Please copy exactly the lines that run from the start of the entries to the line containing "for side in", inclusive.

#### Information shown
▽

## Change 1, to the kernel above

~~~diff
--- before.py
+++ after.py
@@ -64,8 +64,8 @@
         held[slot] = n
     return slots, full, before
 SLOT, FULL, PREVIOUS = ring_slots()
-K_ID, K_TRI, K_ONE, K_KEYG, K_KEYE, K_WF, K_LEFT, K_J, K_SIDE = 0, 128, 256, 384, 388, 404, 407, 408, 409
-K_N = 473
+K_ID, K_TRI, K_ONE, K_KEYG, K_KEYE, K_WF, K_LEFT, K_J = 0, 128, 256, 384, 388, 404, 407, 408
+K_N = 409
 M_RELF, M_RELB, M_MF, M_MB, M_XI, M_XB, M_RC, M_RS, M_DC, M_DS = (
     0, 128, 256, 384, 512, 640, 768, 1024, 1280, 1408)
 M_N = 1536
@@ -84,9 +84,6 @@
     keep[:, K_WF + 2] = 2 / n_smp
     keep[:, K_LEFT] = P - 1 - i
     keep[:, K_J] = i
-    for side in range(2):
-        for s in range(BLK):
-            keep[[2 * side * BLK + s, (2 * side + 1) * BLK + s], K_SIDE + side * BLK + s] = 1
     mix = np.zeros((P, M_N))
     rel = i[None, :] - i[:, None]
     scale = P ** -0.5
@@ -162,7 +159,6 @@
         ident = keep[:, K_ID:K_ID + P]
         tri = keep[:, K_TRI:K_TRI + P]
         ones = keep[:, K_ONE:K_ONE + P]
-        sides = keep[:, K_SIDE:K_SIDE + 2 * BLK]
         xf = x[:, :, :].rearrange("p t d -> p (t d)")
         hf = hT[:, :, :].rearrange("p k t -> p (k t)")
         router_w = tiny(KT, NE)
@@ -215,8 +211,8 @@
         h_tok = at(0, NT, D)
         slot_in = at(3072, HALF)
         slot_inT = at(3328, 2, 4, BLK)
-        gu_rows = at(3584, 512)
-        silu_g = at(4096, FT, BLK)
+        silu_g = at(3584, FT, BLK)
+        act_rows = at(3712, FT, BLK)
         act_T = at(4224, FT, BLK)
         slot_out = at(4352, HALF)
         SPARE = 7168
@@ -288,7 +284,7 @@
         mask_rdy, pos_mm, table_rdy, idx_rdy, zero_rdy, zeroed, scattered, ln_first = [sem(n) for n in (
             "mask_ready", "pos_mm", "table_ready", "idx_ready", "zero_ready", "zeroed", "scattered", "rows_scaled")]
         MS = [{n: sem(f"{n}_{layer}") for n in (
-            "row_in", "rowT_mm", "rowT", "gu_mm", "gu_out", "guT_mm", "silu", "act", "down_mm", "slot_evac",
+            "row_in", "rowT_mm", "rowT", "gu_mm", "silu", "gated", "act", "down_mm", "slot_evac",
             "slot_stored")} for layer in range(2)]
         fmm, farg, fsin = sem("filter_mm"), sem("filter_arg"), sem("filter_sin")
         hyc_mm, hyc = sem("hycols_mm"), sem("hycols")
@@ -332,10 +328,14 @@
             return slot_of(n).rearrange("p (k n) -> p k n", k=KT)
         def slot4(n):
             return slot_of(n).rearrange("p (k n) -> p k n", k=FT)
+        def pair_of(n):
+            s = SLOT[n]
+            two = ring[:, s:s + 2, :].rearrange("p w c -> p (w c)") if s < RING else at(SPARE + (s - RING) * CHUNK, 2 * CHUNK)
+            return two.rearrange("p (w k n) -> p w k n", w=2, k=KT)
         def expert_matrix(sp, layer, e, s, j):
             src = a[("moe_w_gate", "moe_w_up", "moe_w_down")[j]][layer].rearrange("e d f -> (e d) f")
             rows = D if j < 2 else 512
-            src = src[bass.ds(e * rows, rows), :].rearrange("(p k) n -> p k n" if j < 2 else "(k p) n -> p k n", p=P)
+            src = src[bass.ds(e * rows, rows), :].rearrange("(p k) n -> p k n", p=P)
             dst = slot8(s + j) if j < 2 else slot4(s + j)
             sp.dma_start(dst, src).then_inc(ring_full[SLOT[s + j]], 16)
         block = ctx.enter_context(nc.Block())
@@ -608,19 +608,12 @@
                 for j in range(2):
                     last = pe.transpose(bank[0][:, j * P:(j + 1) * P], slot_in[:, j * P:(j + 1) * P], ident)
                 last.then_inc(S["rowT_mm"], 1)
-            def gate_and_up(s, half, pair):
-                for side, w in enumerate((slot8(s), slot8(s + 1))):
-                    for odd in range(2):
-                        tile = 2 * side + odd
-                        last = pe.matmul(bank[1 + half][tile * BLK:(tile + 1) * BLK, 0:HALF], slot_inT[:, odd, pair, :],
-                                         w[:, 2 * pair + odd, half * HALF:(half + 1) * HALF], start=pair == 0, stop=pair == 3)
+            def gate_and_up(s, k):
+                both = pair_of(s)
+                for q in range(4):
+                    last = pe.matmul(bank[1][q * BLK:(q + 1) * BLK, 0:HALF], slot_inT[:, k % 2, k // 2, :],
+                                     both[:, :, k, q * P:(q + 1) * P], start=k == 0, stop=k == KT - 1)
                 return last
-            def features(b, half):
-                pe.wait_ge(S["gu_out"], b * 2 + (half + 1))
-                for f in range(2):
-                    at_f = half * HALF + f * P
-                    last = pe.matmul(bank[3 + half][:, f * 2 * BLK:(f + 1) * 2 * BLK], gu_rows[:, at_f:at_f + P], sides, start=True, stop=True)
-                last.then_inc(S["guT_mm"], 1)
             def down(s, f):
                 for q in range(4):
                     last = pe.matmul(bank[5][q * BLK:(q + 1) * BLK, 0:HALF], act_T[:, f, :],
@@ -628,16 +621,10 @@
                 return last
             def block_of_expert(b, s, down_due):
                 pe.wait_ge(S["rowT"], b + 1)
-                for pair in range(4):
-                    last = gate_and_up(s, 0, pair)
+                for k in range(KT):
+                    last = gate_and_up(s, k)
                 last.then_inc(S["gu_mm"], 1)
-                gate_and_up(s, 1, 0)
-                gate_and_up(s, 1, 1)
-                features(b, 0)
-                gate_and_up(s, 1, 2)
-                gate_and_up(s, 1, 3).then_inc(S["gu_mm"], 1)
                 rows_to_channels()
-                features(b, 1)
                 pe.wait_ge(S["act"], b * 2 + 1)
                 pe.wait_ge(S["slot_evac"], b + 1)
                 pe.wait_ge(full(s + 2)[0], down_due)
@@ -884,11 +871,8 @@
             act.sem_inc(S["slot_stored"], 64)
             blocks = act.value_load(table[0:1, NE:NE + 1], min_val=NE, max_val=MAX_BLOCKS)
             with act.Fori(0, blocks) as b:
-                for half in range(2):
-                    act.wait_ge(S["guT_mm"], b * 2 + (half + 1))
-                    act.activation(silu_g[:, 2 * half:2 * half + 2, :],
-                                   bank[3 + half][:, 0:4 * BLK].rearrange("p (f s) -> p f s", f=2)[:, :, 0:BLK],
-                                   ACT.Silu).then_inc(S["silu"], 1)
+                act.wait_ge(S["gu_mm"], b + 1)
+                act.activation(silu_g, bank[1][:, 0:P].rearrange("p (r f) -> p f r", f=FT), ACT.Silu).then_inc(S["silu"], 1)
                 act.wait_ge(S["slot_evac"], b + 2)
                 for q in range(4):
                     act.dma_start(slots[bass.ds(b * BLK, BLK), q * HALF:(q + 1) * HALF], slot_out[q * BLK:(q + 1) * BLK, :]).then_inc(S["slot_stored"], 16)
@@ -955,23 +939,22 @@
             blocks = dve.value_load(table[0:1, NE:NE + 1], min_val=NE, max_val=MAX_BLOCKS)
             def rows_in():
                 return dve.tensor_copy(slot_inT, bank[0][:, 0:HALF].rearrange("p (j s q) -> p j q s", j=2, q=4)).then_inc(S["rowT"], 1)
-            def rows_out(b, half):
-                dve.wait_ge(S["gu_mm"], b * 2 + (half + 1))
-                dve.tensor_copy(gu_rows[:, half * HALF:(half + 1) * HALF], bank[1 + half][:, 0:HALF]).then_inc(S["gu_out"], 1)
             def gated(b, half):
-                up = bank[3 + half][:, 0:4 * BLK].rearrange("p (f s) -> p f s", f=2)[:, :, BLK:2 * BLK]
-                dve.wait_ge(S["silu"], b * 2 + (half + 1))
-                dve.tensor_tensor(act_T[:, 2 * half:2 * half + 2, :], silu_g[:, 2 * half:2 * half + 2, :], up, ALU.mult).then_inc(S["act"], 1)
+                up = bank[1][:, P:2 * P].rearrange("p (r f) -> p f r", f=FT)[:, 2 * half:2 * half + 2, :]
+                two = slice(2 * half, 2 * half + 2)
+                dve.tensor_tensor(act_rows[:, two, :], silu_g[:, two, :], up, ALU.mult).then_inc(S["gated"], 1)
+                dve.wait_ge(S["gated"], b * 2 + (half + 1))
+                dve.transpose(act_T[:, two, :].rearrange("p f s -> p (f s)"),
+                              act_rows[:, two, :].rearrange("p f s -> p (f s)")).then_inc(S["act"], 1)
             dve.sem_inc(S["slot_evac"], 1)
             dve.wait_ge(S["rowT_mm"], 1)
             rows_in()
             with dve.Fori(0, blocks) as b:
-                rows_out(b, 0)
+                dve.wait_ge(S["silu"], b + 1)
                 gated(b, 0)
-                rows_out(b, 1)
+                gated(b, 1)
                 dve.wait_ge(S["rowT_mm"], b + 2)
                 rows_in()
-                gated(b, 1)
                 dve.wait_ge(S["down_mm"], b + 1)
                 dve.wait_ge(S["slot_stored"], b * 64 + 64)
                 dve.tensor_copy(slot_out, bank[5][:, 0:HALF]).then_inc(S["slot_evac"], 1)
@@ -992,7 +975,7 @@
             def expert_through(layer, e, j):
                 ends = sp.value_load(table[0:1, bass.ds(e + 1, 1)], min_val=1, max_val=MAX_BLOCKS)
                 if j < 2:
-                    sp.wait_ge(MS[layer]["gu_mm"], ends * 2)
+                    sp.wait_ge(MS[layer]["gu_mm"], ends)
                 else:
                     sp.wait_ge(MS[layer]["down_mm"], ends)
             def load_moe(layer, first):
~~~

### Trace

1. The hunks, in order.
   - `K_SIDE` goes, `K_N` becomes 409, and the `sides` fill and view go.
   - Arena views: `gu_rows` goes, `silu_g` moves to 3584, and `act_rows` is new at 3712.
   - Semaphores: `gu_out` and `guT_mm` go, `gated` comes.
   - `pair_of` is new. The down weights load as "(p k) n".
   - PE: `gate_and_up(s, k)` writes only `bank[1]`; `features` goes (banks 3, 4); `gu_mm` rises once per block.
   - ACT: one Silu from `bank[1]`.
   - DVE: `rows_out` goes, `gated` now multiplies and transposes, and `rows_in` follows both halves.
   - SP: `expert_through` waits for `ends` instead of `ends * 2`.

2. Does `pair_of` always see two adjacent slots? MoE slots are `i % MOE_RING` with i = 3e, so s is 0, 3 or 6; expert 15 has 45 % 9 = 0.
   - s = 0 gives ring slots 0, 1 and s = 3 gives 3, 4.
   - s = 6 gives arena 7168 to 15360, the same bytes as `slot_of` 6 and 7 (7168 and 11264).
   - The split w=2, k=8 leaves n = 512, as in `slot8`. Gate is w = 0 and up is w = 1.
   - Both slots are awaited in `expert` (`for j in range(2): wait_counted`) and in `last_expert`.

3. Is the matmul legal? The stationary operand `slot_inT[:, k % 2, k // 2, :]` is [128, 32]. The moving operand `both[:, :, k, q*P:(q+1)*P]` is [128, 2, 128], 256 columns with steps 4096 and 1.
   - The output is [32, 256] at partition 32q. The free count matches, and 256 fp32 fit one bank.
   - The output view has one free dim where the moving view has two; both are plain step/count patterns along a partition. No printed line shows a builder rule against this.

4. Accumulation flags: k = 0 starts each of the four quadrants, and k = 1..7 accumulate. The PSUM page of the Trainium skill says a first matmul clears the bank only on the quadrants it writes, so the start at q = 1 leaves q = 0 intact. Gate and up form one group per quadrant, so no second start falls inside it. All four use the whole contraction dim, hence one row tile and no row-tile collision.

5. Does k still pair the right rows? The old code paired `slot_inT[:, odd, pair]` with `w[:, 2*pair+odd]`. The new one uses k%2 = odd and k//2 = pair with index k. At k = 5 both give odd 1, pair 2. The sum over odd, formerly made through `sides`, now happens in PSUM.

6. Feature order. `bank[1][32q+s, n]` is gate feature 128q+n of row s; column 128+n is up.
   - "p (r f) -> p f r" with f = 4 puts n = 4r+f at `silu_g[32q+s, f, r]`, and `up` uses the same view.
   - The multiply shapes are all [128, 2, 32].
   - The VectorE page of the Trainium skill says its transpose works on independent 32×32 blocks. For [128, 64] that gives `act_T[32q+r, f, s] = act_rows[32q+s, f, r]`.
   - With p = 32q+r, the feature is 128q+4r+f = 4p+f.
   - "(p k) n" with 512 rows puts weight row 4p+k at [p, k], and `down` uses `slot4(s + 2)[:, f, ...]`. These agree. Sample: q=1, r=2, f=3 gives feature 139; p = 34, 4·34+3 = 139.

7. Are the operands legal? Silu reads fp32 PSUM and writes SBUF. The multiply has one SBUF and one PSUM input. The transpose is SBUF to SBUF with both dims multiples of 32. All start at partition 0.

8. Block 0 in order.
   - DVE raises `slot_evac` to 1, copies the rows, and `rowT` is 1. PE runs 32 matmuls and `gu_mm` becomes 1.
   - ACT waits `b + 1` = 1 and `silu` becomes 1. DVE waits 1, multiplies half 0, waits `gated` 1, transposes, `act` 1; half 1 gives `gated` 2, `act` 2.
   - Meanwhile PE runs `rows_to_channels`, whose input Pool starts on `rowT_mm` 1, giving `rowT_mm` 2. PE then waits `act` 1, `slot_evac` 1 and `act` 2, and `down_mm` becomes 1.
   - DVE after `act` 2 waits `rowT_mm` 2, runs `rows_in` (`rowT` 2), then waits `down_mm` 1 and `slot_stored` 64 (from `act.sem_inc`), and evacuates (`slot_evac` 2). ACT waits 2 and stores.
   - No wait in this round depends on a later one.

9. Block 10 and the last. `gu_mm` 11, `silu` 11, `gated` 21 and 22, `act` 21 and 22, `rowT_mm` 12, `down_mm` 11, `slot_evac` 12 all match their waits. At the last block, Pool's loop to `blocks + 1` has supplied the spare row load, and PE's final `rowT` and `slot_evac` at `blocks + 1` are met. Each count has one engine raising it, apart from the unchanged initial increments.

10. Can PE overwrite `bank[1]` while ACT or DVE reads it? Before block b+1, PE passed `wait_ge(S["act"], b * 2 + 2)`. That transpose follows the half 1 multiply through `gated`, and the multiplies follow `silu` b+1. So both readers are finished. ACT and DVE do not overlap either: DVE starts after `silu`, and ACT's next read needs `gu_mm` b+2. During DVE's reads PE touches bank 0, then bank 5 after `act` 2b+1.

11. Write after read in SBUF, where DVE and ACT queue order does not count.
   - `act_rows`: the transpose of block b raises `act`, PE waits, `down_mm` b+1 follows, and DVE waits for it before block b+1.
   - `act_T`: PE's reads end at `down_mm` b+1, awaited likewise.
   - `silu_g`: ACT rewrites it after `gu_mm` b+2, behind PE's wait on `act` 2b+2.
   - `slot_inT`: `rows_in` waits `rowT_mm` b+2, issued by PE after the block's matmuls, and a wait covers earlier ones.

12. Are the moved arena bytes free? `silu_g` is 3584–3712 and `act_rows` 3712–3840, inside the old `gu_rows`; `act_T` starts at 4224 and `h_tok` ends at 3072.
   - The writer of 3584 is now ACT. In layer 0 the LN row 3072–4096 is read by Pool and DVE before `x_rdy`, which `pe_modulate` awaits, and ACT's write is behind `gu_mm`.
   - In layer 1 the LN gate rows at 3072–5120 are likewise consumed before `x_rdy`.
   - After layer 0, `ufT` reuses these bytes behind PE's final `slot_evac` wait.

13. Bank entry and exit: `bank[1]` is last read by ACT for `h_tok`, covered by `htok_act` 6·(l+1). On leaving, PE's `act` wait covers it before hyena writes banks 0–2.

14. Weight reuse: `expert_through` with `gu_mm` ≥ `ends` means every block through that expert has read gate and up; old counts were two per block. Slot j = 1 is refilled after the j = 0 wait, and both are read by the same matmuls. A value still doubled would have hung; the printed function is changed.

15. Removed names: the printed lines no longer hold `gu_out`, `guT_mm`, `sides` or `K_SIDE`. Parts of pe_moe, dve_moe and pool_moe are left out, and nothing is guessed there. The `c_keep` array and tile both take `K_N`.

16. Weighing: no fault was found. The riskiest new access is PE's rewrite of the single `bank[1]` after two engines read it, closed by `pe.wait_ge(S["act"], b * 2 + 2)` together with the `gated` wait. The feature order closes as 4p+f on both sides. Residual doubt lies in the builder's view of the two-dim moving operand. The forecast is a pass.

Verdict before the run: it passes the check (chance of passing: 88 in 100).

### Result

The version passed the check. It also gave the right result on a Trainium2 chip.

△

#### Result of the exercise
## Change 1, to the kernel above

~~~diff
--- before.py
+++ after.py
@@ -64,8 +64,8 @@
         held[slot] = n
     return slots, full, before
 SLOT, FULL, PREVIOUS = ring_slots()
-K_ID, K_TRI, K_ONE, K_KEYG, K_KEYE, K_WF, K_LEFT, K_J, K_SIDE = 0, 128, 256, 384, 388, 404, 407, 408, 409
-K_N = 473
+K_ID, K_TRI, K_ONE, K_KEYG, K_KEYE, K_WF, K_LEFT, K_J = 0, 128, 256, 384, 388, 404, 407, 408
+K_N = 409
 M_RELF, M_RELB, M_MF, M_MB, M_XI, M_XB, M_RC, M_RS, M_DC, M_DS = (
     0, 128, 256, 384, 512, 640, 768, 1024, 1280, 1408)
 M_N = 1536
@@ -84,9 +84,6 @@
     keep[:, K_WF + 2] = 2 / n_smp
     keep[:, K_LEFT] = P - 1 - i
     keep[:, K_J] = i
-    for side in range(2):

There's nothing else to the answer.